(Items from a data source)
=-=-=-=-=
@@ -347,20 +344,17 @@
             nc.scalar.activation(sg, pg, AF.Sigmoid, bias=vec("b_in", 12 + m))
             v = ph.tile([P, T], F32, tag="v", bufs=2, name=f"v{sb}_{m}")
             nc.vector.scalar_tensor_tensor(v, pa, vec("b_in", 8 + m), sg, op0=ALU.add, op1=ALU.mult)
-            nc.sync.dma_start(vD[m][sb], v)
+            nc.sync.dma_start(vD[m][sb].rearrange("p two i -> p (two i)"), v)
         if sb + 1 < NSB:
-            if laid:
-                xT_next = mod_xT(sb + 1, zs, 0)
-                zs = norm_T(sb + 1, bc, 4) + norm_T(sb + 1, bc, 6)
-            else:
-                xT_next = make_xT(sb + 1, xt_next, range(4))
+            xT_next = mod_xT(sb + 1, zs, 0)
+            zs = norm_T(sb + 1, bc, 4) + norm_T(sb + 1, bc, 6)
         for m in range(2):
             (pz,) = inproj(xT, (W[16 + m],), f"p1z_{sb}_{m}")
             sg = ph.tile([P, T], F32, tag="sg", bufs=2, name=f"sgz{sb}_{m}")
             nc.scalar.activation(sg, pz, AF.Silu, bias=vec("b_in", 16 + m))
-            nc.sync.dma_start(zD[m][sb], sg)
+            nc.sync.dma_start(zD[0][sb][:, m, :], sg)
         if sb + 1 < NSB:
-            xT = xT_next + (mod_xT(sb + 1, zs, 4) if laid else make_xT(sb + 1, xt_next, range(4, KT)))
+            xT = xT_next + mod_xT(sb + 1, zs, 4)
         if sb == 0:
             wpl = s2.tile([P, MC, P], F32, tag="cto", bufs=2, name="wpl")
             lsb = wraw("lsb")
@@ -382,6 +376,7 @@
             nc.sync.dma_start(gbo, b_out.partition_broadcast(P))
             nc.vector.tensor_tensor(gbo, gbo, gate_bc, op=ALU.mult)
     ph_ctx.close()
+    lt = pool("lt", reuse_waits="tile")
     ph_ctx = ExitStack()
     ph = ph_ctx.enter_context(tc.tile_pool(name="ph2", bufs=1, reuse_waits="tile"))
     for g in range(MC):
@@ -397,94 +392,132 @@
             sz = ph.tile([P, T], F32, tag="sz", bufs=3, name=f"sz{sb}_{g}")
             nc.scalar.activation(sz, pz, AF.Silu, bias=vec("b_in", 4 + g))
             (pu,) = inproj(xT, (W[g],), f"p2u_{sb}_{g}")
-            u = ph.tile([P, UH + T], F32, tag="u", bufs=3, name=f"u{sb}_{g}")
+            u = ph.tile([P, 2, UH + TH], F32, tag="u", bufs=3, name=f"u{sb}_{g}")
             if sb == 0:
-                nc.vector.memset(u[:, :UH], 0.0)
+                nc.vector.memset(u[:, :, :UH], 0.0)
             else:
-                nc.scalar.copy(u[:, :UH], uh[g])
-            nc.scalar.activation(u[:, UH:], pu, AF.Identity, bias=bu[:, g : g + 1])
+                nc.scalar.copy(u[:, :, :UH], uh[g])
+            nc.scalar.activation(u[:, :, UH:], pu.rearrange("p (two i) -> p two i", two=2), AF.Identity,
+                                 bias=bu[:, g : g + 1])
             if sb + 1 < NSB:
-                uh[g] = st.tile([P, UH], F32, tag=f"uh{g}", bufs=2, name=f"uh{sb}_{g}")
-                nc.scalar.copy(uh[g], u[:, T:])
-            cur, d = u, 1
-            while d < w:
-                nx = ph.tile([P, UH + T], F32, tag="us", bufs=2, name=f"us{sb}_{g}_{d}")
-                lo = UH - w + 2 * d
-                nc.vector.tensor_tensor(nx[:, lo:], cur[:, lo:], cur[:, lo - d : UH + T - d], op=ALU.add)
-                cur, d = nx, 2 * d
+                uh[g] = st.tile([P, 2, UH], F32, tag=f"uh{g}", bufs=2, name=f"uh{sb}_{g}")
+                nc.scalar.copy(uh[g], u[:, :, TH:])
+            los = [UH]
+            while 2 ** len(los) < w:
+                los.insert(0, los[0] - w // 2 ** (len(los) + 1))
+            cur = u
=-=-=-=-=
§ **What you have to do**:
Of all the entries above, retype exactly the lines from the line with "xt_next, range(4, KT)))" to the line with "(two i) -> p", both included, and no others.

§ **Your response**:
-            xT = xT_next + (mod_xT(sb + 1, zs, 4) if laid else make_xT(sb + 1, xt_next, range(4, KT)))
+            xT = xT_next + mod_xT(sb + 1, zs, 4)
         if sb == 0:
             wpl = s2.tile([P, MC, P], F32, tag="cto", bufs=2, name="wpl")
             lsb = wraw("lsb")
@@ -382,6 +376,7 @@
             nc.sync.dma_start(gbo, b_out.partition_broadcast(P))
             nc.vector.tensor_tensor(gbo, gbo, gate_bc, op=ALU.mult)
     ph_ctx.close()
+    lt = pool("lt", reuse_waits="tile")
     ph_ctx = ExitStack()
     ph = ph_ctx.enter_context(tc.tile_pool(name="ph2", bufs=1, reuse_waits="tile"))
     for g in range(MC):
@@ -397,94 +392,132 @@
             sz = ph.tile([P, T], F32, tag="sz", bufs=3, name=f"sz{sb}_{g}")
             nc.scalar.activation(sz, pz, AF.Silu, bias=vec("b_in", 4 + g))
             (pu,) = inproj(xT, (W[g],), f"p2u_{sb}_{g}")
-            u = ph.tile([P, UH + T], F32, tag="u", bufs=3, name=f"u{sb}_{g}")
+            u = ph.tile([P, 2, UH + TH], F32, tag="u", bufs=3, name=f"u{sb}_{g}")
             if sb == 0:
-                nc.vector.memset(u[:, :UH], 0.0)
+                nc.vector.memset(u[:, :, :UH], 0.0)
             else:
-                nc.scalar.copy(u[:, :UH], uh[g])
-            nc.scalar.activation(u[:, UH:], pu, AF.Identity, bias=bu[:, g : g + 1])
+                nc.scalar.copy(u[:, :, :UH], uh[g])
+            nc.scalar.activation(u[:, :, UH:], pu.rearrange("p (two i) -> p two i", two=2), AF.Identity,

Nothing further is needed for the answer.